Available records =>
· · · · ·
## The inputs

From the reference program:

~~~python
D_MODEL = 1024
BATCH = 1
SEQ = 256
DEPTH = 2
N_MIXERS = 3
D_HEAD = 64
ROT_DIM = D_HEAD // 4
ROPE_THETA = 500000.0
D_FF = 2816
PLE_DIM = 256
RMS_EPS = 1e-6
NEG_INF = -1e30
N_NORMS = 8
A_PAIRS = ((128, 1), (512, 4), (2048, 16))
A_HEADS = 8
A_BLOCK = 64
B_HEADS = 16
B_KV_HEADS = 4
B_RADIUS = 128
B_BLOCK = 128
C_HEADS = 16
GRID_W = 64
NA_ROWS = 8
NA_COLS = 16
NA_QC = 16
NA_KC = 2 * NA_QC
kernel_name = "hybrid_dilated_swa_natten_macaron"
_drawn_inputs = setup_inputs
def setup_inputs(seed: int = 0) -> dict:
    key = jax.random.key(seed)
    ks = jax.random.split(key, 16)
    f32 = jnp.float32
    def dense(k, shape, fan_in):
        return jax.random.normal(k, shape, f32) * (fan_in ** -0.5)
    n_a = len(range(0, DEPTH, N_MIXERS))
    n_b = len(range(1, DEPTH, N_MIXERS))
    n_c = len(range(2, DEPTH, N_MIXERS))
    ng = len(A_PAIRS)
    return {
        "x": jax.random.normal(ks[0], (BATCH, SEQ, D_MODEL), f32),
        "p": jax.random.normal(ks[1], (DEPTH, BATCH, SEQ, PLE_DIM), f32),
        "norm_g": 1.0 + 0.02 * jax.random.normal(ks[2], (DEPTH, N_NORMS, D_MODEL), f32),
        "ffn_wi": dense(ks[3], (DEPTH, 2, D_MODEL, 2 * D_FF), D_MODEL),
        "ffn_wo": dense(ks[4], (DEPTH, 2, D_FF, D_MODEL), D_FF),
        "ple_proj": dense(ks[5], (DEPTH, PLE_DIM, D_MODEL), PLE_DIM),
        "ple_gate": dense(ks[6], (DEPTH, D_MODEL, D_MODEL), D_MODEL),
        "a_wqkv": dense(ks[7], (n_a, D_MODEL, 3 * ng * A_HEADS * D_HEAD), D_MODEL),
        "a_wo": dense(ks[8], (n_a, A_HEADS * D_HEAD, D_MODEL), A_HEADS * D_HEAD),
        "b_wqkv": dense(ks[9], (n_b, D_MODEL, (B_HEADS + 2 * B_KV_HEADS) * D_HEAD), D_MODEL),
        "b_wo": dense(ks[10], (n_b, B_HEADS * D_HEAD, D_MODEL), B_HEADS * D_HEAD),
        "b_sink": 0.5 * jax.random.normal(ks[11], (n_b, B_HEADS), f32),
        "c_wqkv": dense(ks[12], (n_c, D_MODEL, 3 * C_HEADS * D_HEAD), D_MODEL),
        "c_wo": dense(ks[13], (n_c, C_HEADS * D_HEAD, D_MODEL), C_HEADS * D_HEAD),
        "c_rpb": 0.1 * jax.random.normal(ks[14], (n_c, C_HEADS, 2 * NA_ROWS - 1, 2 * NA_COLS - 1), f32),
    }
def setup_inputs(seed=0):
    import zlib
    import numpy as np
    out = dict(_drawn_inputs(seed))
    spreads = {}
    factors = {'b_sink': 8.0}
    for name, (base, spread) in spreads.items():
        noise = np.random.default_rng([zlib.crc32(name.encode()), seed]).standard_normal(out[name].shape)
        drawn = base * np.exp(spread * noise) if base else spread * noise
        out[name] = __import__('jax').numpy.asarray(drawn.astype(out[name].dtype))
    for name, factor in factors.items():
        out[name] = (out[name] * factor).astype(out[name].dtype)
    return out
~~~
· · · · ·
Task statement => Among the entries above, find the line with "(n_a, D_MODEL, 3" and the line with "dense(ks[10], (n_b, B_HEADS"; give again exactly these two lines and all lines between them.

Response for this exercise =>
        "a_wqkv": dense(ks[7], (n_a, D_MODEL, 3 * ng * A_HEADS * D_HEAD), D_MODEL),
        "a_wo": dense(ks[8], (n_a, A_HEADS * D_HEAD, D_MODEL), A_HEADS * D_HEAD),
        "b_wqkv": dense(ks[9], (n_b, D_MODEL, (B_HEADS + 2 * B_KV_HEADS) * D_HEAD), D_MODEL),
        "b_wo": dense(ks[10], (n_b, B_HEADS * D_HEAD, D_MODEL), B_HEADS * D_HEAD),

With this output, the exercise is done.